→ **Records to use**:
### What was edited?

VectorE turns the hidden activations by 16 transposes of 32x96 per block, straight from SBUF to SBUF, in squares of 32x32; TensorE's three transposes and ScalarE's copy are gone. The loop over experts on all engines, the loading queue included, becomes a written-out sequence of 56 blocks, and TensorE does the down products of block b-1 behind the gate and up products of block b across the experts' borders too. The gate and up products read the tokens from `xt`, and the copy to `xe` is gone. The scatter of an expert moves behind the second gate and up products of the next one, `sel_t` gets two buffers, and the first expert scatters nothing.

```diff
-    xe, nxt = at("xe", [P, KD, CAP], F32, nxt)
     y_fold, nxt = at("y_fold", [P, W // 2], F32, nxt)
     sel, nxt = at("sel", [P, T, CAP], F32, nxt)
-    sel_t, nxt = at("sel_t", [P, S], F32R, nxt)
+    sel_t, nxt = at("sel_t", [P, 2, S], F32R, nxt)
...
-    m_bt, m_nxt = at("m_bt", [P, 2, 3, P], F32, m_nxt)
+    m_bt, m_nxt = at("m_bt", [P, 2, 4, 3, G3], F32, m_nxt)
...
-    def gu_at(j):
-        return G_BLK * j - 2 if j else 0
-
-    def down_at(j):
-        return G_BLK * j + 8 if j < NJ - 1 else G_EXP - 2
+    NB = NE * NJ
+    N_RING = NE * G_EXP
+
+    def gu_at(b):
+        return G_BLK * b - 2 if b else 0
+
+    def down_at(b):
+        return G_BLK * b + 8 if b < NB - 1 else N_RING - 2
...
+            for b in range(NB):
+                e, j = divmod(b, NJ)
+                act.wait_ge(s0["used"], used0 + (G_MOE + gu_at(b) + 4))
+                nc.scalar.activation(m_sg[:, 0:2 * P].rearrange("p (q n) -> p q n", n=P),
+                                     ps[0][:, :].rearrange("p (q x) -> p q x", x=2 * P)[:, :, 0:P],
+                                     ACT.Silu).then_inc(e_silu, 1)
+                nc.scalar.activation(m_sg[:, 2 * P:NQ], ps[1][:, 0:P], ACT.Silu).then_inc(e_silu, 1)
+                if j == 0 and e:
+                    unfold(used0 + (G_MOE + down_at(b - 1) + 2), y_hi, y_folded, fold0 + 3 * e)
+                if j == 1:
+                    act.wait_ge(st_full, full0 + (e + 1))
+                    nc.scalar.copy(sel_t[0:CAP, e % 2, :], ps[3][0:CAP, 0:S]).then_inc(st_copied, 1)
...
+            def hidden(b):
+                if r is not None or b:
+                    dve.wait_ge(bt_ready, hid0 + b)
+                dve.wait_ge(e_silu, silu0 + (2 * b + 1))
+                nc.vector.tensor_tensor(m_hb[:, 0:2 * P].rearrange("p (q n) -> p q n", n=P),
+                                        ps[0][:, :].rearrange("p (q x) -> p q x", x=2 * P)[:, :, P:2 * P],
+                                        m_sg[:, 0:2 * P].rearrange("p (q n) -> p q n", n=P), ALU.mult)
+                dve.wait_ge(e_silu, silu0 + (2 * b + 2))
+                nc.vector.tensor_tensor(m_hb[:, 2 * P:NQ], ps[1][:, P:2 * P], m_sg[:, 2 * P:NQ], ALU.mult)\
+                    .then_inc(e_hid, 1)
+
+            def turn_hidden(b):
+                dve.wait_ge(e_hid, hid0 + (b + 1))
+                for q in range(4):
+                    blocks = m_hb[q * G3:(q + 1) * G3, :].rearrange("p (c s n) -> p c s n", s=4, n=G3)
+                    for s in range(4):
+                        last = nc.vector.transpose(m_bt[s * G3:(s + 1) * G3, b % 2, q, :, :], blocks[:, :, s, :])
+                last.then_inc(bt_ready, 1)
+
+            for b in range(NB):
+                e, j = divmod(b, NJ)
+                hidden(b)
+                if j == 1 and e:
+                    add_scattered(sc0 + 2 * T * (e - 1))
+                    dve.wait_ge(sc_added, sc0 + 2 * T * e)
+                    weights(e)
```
==
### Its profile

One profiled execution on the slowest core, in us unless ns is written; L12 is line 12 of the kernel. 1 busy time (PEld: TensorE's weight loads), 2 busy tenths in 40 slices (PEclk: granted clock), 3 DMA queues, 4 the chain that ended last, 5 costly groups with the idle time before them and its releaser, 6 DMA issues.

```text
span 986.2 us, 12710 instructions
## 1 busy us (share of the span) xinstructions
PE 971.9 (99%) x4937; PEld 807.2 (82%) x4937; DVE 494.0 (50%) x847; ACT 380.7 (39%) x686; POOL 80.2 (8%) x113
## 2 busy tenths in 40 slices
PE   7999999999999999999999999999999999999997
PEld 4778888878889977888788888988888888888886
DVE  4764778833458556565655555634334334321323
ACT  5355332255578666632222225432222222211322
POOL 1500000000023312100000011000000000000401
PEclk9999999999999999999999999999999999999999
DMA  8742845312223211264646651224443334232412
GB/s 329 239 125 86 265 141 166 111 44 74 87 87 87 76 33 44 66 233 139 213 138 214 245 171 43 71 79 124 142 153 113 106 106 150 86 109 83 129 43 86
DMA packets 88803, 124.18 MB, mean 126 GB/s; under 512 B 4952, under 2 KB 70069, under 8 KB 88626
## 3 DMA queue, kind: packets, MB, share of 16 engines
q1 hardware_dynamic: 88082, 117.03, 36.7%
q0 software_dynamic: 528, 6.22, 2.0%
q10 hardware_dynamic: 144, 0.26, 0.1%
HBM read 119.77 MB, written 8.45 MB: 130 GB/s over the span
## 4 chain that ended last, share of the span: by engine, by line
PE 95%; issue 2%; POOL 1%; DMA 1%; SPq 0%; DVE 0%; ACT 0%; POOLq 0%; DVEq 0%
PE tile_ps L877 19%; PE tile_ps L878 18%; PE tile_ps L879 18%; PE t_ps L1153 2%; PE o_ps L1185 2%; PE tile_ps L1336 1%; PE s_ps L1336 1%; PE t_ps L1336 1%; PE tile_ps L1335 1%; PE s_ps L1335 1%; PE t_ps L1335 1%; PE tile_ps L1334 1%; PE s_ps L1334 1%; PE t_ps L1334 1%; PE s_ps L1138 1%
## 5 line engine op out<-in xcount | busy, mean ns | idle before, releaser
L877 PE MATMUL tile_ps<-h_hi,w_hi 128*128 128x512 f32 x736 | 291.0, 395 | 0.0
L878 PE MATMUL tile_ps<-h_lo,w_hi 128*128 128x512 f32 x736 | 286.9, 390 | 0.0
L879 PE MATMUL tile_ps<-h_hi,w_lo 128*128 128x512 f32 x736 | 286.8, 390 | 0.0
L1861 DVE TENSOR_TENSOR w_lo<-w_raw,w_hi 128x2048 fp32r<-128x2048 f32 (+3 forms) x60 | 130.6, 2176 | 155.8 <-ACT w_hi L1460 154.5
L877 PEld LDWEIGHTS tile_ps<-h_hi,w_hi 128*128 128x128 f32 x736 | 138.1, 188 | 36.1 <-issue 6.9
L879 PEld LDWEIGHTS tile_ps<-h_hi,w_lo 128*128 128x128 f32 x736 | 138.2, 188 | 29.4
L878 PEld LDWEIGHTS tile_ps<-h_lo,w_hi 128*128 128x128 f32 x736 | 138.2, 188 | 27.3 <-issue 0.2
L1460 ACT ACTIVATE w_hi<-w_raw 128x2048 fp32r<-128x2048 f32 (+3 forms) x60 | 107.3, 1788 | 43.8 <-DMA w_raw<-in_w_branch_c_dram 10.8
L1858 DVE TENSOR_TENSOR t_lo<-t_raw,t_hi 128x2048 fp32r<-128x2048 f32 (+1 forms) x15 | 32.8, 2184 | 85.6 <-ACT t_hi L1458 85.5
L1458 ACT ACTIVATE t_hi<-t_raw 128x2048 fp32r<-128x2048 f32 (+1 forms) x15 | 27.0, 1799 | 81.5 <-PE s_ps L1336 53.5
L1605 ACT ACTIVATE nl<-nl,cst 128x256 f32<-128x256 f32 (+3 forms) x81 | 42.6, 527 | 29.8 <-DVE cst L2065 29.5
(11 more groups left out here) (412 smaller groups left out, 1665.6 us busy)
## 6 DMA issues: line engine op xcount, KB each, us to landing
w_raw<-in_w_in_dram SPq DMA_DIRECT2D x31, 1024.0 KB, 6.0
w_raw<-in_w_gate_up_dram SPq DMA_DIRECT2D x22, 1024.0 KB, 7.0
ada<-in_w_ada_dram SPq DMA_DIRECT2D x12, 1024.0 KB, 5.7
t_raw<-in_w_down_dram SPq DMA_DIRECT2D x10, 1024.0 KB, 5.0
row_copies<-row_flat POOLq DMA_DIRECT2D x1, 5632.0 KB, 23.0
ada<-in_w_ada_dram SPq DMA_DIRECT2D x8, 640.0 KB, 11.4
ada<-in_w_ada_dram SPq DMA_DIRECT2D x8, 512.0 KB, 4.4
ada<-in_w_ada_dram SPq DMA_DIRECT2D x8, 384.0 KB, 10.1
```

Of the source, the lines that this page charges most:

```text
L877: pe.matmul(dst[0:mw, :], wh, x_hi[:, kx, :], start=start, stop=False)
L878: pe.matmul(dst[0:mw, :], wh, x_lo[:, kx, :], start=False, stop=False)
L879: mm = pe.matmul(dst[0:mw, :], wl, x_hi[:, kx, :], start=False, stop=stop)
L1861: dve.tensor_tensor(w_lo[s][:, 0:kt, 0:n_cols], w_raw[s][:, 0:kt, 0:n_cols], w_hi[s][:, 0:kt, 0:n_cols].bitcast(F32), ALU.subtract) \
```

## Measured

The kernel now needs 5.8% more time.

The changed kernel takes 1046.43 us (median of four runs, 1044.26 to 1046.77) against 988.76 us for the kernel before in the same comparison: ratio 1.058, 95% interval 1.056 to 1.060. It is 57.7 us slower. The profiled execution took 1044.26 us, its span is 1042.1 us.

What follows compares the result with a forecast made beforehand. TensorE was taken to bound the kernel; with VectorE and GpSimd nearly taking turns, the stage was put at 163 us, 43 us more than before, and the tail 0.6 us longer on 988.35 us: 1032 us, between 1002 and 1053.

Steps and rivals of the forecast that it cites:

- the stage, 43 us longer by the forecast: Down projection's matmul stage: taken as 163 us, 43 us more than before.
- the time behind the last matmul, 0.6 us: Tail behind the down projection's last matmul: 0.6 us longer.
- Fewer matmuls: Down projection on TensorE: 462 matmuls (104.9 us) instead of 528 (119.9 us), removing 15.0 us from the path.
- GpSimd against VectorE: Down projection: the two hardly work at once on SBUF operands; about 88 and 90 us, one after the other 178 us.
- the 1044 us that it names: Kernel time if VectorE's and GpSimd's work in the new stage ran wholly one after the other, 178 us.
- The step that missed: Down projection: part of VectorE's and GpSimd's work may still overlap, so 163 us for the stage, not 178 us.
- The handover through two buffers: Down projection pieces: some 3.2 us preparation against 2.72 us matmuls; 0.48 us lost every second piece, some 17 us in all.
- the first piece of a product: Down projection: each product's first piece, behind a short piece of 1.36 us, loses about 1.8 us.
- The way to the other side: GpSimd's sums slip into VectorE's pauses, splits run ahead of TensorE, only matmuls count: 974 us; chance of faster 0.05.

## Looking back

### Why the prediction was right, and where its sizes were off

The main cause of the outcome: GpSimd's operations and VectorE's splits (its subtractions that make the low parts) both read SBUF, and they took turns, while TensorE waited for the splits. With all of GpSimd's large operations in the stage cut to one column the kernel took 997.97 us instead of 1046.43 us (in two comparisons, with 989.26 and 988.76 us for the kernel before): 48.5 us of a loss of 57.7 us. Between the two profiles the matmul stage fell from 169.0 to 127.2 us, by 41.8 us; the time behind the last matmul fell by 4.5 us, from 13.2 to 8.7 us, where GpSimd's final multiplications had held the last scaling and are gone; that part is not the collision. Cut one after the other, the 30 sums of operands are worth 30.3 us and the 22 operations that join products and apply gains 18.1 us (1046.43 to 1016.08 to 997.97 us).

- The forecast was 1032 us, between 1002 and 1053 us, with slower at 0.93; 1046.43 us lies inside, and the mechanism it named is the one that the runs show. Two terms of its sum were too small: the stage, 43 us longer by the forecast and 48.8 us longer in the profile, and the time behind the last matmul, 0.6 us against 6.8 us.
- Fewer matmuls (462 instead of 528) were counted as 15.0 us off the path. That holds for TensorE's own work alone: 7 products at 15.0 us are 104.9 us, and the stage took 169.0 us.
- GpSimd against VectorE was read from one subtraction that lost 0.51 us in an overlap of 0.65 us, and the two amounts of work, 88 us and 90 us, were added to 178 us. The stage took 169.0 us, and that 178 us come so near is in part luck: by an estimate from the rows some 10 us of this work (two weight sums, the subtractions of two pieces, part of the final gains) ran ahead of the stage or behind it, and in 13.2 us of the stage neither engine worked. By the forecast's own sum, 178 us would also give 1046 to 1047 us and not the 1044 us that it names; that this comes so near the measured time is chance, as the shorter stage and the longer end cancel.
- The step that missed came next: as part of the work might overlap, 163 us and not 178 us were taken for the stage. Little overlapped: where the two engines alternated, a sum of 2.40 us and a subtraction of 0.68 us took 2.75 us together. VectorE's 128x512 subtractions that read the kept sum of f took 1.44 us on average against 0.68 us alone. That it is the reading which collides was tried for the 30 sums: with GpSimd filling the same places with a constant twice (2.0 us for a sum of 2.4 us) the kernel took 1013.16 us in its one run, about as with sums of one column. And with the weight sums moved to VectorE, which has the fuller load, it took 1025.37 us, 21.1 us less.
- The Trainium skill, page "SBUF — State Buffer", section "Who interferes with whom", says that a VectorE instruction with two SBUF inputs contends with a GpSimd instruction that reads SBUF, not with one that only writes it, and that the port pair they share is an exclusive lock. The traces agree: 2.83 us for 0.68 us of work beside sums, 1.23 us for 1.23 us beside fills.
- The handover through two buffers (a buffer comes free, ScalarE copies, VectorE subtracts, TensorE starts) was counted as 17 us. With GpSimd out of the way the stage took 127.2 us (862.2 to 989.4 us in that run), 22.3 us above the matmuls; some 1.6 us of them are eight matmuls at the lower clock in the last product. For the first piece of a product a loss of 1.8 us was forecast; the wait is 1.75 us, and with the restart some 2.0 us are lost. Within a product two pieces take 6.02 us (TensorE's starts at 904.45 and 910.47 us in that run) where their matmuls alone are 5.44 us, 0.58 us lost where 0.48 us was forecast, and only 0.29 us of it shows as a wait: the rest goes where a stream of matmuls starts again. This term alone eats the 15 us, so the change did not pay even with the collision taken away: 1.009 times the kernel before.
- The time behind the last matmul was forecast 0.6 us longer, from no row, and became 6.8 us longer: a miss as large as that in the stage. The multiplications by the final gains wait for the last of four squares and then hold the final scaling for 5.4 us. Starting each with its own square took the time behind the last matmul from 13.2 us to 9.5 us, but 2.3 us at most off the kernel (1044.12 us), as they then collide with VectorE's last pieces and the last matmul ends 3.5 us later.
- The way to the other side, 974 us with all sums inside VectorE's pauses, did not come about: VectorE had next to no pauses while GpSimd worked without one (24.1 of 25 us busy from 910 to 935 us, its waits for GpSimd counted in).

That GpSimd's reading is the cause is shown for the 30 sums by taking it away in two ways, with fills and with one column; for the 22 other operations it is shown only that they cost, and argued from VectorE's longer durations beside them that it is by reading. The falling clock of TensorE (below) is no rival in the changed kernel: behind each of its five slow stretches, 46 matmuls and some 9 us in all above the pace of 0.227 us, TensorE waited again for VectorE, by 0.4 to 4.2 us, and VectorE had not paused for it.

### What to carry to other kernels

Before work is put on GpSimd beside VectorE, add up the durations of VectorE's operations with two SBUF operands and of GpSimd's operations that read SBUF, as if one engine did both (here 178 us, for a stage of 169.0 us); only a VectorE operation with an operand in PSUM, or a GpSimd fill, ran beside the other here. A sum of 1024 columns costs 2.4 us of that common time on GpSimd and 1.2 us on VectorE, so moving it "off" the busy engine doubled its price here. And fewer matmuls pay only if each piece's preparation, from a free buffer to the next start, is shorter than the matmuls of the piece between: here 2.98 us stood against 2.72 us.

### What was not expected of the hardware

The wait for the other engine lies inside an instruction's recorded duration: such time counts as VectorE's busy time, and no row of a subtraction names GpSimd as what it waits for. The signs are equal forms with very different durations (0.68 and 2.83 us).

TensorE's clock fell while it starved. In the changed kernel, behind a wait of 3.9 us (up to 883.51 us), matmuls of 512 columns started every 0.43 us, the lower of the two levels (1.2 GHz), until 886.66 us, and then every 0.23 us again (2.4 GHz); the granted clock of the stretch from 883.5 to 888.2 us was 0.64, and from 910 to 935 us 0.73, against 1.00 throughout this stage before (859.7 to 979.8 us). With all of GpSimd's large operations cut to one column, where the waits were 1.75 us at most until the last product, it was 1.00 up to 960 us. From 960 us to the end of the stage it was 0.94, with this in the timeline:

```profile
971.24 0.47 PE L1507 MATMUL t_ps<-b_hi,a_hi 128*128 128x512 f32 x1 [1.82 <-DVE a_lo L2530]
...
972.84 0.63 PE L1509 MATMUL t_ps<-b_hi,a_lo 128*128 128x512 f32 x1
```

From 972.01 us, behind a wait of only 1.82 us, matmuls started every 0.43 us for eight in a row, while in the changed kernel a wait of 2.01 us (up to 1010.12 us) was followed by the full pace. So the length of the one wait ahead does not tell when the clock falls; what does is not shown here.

→ **Task directions**:
Within the material above, output exactly the lines from the one with "Steps and rivals" through the one with "The main cause", end lines included, and nothing besides.

→ **Your solution**:
Steps and rivals of the forecast that it cites:

- the stage, 43 us longer by the forecast: Down projection's matmul stage: taken as 163 us, 43 us more than before.
- the time behind the last matmul, 0.6 us: Tail behind the down projection's last matmul: 0.6 us longer.
- Fewer matmuls: Down projection on TensorE: 462 matmuls (104.9 us) instead of 528 (119.9 us), removing 15.0 us from the path.
- GpSimd against VectorE: Down projection: the two hardly work at once on SBUF operands; about 88 and 90 us, one after the other 178 us.
- the 1044 us that it names: Kernel time if VectorE's and GpSimd's work in the new stage ran wholly one after the other, 178 us.
- The step that missed: Down projection: part of VectorE's and GpSimd's work may still overlap, so 163 us for the stage, not 178 us.
- The handover through two buffers: Down projection pieces: some 3.2 us preparation against 2.72 us matmuls; 0.48 us lost every second piece, some 17 us in all.
- the first piece of a product: Down projection: each product's first piece, behind a short piece of 1.36 us, loses about 1.8 us.
- The way to the other side: GpSimd's sums slip into VectorE's pauses, splits run ahead of TensorE, only matmuls count: 974 us; chance of faster 0.05.

## Looking back

### Why the prediction was right, and where its sizes were off

The main cause of the outcome: GpSimd's operations and VectorE's splits (its subtractions that make the low parts) both read SBUF, and they took turns, while TensorE waited for the splits. With all of GpSimd's large operations in the stage cut to one column the kernel took 997.97 us instead of 1046.43 us (in two comparisons, with 989.26 and 988.76 us for the kernel before): 48.5 us of a loss of 57.7 us. Between the two profiles the matmul stage fell from 169.0 to 127.2 us, by 41.8 us; the time behind the last matmul fell by 4.5 us, from 13.2 to 8.7 us, where GpSimd's final multiplications had held the last scaling and are gone; that part is not the collision. Cut one after the other, the 30 sums of operands are worth 30.3 us and the 22 operations that join products and apply gains 18.1 us (1046.43 to 1016.08 to 997.97 us).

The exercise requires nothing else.